*** EXERCISE MATERIALS Section Begins ***

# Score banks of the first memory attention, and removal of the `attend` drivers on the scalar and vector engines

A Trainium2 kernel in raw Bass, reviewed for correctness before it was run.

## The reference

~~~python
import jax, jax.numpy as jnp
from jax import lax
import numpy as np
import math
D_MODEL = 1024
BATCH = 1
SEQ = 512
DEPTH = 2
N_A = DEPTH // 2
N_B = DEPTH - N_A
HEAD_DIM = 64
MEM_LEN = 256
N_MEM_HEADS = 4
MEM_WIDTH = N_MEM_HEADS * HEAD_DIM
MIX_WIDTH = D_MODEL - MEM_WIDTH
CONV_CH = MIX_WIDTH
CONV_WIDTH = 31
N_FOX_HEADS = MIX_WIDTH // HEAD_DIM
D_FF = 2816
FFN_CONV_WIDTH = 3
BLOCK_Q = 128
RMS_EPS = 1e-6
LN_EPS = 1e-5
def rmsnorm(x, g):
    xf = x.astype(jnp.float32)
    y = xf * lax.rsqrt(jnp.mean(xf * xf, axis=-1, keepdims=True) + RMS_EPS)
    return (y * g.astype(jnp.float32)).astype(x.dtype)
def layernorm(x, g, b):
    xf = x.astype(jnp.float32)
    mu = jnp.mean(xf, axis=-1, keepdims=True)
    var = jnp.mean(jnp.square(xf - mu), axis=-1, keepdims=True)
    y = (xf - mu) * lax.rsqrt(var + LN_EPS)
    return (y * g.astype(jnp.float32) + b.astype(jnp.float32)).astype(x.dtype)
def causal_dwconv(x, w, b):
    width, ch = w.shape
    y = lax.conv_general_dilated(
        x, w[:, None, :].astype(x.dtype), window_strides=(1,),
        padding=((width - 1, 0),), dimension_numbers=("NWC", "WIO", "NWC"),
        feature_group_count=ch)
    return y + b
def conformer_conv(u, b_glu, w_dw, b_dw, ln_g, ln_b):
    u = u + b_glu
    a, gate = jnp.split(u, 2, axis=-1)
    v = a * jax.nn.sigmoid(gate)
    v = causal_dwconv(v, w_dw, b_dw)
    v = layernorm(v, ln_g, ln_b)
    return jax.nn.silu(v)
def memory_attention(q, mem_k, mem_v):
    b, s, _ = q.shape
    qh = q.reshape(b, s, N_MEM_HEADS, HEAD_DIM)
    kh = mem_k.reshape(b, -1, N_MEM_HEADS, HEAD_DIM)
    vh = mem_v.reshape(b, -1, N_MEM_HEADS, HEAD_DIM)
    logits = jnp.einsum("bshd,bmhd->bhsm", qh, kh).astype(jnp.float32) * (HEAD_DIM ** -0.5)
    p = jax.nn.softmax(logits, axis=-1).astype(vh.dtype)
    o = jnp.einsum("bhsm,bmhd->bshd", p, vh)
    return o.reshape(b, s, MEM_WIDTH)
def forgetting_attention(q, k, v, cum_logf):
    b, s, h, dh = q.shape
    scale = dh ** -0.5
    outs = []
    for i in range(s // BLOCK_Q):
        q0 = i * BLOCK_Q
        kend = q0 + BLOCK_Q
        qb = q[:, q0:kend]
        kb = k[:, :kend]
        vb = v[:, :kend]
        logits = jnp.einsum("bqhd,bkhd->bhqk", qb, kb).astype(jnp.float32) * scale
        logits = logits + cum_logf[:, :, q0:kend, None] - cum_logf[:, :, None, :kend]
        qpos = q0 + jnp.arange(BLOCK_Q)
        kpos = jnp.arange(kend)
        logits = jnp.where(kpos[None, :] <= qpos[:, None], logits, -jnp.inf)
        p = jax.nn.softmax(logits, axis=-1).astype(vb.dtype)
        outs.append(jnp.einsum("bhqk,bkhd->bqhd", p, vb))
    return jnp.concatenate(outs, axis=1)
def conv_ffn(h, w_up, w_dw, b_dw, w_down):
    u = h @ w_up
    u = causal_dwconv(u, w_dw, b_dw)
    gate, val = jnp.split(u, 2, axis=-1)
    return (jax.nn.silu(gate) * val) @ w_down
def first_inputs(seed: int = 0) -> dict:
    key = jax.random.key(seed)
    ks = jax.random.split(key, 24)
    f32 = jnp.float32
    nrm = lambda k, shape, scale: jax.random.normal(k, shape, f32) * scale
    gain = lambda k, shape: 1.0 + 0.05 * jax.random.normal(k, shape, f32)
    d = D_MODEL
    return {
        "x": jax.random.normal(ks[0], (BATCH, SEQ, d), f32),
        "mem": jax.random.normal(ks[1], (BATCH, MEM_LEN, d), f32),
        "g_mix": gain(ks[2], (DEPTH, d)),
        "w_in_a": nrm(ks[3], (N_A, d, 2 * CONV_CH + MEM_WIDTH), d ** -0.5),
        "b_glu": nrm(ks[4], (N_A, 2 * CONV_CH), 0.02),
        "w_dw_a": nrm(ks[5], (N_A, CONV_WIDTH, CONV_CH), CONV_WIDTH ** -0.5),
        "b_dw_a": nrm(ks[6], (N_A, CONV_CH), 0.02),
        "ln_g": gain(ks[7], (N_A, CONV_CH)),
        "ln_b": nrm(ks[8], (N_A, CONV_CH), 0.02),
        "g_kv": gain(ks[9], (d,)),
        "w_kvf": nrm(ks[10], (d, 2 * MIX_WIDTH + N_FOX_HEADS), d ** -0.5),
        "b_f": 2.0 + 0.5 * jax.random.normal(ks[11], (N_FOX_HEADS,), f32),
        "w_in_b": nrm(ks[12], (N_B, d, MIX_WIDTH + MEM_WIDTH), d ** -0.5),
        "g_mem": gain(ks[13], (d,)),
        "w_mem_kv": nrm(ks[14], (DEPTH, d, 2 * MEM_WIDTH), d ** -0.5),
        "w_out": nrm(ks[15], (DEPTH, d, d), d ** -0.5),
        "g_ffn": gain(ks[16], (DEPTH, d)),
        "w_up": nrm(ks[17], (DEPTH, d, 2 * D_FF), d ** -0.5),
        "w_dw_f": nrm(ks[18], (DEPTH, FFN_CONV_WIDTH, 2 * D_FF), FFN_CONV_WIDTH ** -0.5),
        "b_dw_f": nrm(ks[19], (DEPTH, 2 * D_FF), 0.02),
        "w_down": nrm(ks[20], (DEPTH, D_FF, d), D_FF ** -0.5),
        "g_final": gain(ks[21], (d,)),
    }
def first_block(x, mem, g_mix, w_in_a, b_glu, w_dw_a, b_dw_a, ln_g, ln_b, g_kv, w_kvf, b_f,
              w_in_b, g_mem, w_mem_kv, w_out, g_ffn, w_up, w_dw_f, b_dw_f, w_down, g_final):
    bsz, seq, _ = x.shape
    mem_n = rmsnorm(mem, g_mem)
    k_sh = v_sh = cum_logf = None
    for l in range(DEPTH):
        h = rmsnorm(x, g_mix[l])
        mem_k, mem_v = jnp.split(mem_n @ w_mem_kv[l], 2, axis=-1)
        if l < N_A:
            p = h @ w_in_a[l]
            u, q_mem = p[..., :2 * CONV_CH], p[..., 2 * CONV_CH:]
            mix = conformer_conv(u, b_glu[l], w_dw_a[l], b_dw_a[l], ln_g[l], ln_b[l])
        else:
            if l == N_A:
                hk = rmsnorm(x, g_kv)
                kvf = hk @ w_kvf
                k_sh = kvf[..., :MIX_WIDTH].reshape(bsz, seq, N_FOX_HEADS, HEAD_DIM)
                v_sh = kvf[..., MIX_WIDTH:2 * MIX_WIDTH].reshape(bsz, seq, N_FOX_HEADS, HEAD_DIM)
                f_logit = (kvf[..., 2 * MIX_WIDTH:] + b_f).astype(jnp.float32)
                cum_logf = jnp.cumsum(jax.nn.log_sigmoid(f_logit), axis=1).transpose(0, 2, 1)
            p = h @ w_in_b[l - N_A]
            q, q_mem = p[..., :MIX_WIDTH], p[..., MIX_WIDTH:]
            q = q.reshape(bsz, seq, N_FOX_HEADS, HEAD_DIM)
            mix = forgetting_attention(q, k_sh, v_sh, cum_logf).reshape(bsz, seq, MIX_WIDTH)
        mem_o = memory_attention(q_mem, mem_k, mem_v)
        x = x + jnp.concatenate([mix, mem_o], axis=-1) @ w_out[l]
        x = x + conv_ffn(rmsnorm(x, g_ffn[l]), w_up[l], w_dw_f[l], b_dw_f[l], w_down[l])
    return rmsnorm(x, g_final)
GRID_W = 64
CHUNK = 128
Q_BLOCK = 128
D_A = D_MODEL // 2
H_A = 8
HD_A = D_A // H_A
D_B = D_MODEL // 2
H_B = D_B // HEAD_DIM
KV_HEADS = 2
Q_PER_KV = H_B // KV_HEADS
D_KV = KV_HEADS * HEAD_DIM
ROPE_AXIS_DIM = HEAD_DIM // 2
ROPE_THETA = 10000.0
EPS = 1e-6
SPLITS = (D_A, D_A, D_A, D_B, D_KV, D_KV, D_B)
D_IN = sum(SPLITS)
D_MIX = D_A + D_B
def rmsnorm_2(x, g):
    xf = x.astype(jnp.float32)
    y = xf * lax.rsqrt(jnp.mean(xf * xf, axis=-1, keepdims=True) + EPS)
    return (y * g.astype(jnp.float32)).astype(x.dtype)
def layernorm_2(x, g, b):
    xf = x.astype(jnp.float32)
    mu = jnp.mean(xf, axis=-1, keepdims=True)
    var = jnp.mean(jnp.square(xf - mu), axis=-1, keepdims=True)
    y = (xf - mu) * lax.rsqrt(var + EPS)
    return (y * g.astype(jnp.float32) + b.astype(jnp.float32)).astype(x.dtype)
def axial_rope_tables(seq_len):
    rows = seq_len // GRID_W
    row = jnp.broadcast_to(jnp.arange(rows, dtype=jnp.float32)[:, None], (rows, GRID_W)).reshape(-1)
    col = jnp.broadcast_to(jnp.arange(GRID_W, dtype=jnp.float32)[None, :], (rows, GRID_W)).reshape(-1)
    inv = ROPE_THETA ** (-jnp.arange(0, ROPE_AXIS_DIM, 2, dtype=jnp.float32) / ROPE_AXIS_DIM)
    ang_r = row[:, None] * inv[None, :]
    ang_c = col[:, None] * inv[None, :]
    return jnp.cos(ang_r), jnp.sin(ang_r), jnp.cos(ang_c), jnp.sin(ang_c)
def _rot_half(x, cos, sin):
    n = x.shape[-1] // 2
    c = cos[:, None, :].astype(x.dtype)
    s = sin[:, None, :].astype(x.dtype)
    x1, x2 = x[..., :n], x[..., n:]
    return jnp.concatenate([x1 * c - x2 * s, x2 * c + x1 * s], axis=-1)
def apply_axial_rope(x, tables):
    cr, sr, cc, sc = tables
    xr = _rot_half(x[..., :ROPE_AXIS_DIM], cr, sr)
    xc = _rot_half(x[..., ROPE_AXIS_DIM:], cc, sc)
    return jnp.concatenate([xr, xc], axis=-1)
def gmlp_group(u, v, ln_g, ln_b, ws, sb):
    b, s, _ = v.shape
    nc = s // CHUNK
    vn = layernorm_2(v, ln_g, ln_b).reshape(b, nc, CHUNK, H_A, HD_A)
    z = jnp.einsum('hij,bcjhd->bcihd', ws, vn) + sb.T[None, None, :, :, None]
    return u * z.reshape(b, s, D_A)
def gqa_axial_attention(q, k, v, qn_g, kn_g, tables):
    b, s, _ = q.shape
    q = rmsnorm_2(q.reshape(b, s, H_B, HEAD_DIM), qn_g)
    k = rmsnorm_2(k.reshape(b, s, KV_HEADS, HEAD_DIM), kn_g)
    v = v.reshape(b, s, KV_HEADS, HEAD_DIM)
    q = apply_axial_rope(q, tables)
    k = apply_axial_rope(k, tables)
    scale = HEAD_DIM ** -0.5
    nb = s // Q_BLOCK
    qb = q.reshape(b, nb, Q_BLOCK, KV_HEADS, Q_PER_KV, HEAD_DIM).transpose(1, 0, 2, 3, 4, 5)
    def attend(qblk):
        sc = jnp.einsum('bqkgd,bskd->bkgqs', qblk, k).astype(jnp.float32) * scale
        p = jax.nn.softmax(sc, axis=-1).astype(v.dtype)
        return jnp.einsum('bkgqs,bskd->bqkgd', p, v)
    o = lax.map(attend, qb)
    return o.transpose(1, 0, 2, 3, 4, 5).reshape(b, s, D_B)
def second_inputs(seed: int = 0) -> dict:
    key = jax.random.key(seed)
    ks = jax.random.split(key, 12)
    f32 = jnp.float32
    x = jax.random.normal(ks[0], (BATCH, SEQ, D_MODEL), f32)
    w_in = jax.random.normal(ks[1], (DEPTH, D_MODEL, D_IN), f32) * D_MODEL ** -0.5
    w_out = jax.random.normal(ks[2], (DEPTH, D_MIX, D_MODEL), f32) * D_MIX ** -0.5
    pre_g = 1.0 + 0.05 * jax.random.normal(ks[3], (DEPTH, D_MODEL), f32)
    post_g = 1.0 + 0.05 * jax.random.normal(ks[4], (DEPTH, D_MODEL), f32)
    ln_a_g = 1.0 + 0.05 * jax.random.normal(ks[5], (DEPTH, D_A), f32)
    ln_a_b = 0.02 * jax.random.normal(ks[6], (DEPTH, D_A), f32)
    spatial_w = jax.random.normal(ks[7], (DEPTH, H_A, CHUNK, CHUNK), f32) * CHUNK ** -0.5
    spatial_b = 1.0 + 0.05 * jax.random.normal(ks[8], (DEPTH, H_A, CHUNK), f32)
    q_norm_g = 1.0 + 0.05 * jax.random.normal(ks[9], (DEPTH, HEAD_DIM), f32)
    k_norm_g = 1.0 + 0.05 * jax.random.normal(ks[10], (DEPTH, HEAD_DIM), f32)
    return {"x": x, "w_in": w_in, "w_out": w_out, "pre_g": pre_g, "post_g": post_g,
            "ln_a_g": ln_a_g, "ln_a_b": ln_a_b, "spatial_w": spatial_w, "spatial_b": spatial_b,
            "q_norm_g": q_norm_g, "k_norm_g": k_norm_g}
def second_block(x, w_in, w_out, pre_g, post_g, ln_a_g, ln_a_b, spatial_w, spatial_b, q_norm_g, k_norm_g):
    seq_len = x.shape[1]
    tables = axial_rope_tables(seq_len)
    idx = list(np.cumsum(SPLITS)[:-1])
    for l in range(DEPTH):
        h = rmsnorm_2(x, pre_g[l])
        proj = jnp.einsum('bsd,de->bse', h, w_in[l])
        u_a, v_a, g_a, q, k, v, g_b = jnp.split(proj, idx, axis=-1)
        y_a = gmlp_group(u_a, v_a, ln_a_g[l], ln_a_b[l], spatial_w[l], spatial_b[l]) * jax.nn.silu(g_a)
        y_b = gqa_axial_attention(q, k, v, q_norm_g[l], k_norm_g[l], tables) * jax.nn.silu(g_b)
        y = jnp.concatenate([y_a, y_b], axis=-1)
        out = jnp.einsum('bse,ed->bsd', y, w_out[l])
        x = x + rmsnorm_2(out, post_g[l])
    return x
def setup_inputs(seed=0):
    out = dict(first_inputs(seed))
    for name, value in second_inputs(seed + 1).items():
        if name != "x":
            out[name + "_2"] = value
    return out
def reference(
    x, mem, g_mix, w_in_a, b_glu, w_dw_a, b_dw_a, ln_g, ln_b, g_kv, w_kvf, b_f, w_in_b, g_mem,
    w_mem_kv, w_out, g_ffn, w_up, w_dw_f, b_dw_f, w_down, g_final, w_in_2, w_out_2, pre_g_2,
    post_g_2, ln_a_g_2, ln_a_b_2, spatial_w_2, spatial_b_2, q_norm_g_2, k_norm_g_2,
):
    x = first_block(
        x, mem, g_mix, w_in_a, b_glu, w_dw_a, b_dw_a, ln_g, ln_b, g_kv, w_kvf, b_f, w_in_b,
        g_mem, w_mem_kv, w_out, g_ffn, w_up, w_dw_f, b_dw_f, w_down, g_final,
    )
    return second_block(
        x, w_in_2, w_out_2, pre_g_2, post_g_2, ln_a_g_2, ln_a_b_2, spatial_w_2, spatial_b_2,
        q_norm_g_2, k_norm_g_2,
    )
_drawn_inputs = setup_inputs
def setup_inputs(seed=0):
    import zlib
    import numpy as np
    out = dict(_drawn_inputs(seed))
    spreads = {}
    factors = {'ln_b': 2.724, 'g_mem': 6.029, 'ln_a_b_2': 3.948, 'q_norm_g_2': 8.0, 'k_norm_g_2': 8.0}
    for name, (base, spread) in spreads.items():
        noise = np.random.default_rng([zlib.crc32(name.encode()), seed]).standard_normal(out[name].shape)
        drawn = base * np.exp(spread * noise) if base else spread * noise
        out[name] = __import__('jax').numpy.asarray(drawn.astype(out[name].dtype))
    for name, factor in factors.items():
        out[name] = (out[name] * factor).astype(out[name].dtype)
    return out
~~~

*** EXERCISE MATERIALS Section Ends ***

§ **EXERCISE BRIEF**:
What lines in the listing above hold the string "transpose"? List them.

§ **SOLUTION FOR THIS PROBLEM**:
                cum_logf = jnp.cumsum(jax.nn.log_sigmoid(f_logit), axis=1).transpose(0, 2, 1)
    qb = q.reshape(b, nb, Q_BLOCK, KV_HEADS, Q_PER_KV, HEAD_DIM).transpose(1, 0, 2, 3, 4, 5)
    return o.transpose(1, 0, 2, 3, 4, 5).reshape(b, s, D_B)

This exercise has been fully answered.